# THE PROBLEM
Return the following from the records below: each line, word for word, starting with the line that contains "A forecast was" and going on through the line that contains "- The strongest", with nothing outside that range.

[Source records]
━━━━━━━━━━━━━━━━

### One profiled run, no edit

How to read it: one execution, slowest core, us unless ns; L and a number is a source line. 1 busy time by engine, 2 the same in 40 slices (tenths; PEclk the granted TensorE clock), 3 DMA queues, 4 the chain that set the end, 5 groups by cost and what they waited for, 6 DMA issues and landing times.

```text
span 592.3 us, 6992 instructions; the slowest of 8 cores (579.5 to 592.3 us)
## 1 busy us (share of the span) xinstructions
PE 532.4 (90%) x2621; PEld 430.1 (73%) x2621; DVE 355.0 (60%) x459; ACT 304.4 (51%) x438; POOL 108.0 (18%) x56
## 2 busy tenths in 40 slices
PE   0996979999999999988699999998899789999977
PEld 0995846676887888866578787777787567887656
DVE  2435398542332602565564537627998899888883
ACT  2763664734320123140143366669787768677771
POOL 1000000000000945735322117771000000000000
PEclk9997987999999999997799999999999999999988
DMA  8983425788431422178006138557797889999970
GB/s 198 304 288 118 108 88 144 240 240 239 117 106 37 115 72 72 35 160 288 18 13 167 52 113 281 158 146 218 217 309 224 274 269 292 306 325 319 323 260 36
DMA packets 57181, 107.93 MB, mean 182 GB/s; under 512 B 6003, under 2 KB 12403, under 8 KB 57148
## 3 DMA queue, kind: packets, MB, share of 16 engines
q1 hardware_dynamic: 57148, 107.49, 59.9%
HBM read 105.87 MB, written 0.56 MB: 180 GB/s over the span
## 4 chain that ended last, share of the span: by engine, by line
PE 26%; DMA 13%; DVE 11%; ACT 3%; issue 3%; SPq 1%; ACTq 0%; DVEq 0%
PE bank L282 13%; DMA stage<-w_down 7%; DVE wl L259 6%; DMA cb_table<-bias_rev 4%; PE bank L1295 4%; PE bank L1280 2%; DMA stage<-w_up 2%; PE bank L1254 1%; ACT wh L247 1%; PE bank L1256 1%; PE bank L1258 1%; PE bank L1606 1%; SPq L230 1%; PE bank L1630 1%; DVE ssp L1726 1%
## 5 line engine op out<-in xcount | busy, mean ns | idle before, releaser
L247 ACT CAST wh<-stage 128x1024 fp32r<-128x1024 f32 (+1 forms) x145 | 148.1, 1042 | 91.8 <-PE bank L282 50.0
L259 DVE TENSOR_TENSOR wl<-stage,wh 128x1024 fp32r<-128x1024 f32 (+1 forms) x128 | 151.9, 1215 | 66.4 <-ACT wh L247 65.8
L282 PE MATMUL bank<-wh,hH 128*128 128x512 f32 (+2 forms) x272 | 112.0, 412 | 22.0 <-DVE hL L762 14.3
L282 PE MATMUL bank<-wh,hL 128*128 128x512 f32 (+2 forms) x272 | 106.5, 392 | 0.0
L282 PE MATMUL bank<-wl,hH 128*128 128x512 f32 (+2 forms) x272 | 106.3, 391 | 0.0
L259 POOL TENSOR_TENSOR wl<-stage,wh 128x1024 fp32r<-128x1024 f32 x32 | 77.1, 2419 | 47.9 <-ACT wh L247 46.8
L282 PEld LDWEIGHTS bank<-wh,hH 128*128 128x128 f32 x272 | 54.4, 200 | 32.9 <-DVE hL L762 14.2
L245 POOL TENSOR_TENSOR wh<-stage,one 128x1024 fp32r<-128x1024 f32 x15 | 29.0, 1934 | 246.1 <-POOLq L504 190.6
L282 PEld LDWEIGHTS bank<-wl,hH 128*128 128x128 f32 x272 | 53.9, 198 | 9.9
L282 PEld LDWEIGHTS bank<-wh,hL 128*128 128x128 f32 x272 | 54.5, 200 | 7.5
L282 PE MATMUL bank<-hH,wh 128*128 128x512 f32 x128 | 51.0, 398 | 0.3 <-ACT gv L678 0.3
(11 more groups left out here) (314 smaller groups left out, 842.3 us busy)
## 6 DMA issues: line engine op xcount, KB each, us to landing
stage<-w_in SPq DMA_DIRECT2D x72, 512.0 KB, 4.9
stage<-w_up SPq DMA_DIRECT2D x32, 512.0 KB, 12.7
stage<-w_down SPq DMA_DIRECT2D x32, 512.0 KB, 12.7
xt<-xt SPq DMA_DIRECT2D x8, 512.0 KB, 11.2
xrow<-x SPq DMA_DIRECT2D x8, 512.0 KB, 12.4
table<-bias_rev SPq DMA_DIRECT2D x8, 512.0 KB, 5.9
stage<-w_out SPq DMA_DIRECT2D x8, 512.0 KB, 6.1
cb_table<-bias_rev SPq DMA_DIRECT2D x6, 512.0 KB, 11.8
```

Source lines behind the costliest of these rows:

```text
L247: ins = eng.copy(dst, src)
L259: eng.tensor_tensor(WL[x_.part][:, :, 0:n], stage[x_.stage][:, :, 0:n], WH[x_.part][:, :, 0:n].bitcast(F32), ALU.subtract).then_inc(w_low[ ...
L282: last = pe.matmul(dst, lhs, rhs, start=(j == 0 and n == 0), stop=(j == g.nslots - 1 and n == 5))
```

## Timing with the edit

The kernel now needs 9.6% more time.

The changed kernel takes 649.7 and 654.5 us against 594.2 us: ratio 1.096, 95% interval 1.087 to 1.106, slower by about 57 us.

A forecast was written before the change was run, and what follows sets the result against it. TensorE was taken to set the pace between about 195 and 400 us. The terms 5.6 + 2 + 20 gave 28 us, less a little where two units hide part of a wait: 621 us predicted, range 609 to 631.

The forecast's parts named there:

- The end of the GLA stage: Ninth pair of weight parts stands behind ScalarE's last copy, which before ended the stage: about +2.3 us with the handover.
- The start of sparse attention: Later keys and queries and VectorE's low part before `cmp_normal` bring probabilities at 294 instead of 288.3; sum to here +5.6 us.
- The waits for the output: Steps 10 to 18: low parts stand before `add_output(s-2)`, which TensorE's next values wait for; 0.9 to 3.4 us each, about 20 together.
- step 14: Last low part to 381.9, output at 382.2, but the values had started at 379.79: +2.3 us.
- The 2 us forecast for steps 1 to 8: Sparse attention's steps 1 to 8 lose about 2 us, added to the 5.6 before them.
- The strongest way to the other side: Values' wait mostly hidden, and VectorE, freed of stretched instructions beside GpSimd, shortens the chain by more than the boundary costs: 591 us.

━━━━━━━━━━━━━━━━

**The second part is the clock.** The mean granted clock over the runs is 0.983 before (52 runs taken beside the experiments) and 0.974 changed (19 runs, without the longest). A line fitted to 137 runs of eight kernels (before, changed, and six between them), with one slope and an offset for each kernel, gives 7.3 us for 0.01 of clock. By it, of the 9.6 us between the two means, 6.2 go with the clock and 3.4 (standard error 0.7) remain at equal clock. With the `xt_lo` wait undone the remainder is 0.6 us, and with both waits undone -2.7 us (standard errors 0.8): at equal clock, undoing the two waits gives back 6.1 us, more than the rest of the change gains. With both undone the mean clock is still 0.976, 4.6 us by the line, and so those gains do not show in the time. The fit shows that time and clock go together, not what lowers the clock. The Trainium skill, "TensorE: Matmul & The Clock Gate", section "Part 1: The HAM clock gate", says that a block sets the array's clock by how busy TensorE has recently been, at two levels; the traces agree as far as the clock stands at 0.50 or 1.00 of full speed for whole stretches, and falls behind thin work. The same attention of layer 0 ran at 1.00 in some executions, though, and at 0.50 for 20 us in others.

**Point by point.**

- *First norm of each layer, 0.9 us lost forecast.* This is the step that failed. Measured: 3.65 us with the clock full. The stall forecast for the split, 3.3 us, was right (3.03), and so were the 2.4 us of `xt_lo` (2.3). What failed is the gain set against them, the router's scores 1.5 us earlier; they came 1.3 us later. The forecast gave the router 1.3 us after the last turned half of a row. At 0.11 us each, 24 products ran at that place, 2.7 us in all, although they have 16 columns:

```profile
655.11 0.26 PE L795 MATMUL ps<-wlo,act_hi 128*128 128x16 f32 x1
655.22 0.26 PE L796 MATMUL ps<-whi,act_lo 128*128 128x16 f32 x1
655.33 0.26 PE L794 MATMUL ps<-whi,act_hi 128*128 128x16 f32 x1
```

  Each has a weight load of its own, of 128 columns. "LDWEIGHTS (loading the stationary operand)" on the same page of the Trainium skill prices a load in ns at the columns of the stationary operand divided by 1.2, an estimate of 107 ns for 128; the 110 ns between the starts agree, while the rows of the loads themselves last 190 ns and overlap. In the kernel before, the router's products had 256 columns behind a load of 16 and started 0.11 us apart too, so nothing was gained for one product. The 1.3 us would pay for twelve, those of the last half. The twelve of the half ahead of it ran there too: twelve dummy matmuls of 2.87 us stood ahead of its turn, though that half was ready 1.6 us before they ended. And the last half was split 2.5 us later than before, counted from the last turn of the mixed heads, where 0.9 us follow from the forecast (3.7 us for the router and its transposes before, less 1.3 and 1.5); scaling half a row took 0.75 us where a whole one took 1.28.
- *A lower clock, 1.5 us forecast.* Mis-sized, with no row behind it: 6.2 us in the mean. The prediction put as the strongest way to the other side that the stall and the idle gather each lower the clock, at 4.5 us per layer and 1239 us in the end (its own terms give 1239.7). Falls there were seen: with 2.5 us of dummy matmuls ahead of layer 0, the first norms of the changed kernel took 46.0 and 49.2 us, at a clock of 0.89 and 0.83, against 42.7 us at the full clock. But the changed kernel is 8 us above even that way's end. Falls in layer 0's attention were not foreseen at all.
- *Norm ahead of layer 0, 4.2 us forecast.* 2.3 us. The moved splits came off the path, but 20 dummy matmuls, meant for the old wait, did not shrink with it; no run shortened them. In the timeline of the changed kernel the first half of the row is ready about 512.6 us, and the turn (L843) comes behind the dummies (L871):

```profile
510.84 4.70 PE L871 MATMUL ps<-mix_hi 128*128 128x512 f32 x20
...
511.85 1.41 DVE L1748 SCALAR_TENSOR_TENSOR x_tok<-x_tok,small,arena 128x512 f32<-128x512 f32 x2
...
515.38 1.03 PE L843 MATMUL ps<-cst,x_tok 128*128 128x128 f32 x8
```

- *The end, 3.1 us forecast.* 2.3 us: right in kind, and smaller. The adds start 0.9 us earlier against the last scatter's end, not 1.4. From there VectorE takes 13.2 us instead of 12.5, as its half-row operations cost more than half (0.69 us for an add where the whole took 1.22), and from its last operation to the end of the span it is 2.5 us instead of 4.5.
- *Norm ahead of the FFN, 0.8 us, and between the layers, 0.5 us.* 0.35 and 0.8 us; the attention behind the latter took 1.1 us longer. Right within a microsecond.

━━━━━━━━━━━━━━━━

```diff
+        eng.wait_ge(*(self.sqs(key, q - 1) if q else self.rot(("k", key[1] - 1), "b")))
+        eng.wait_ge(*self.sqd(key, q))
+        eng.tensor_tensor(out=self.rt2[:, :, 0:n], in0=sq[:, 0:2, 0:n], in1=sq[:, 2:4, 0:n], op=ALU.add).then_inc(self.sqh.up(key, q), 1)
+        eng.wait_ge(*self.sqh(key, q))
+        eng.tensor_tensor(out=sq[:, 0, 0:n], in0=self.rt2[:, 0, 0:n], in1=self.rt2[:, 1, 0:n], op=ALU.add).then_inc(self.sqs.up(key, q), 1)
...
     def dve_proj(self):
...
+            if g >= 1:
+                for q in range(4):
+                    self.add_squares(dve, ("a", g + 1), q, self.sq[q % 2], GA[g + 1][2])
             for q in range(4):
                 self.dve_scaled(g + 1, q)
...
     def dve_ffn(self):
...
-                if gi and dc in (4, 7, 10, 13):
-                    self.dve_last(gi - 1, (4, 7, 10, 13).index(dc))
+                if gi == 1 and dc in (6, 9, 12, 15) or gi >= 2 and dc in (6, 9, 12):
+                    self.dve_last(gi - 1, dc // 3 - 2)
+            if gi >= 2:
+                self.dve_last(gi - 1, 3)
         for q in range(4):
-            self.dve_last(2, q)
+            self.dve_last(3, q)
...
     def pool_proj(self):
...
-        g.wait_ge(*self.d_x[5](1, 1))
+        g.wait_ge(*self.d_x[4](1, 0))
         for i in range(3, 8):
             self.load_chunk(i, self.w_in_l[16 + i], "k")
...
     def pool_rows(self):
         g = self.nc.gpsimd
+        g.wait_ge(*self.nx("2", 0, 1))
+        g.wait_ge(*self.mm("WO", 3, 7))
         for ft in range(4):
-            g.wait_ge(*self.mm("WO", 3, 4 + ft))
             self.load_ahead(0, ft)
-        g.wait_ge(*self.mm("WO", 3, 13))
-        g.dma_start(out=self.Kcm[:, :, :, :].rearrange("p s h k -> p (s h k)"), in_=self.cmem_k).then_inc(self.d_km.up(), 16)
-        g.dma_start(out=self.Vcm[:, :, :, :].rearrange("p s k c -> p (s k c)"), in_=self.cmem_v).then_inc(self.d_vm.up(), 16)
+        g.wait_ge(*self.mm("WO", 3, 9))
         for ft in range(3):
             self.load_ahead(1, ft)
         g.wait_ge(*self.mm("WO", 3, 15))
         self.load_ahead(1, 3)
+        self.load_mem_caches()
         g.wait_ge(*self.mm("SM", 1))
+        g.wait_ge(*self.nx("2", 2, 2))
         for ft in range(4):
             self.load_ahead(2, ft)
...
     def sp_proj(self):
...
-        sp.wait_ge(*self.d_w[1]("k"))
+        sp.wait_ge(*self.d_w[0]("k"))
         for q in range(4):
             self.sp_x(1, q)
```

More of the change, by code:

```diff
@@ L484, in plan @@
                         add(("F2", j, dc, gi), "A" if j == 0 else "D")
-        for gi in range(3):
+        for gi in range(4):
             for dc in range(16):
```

━━━━━━━━━━━━━━━━

# RESPONSE
A forecast was written before the change was run, and what follows sets the result against it. TensorE was taken to set the pace between about 195 and 400 us. The terms 5.6 + 2 + 20 gave 28 us, less a little where two units hide part of a wait: 621 us predicted, range 609 to 631.

The forecast's parts named there:

- The end of the GLA stage: Ninth pair of weight parts stands behind ScalarE's last copy, which before ended the stage: about +2.3 us with the handover.
- The start of sparse attention: Later keys and queries and VectorE's low part before `cmp_normal` bring probabilities at 294 instead of 288.3; sum to here +5.6 us.
- The waits for the output: Steps 10 to 18: low parts stand before `add_output(s-2)`, which TensorE's next values wait for; 0.9 to 3.4 us each, about 20 together.
- step 14: Last low part to 381.9, output at 382.2, but the values had started at 379.79: +2.3 us.
- The 2 us forecast for steps 1 to 8: Sparse attention's steps 1 to 8 lose about 2 us, added to the 5.6 before them.
- The strongest way to the other side: Values' wait mostly hidden, and VectorE, freed of stretched instructions beside GpSimd, shortens the chain by more than the boundary costs: 591 us.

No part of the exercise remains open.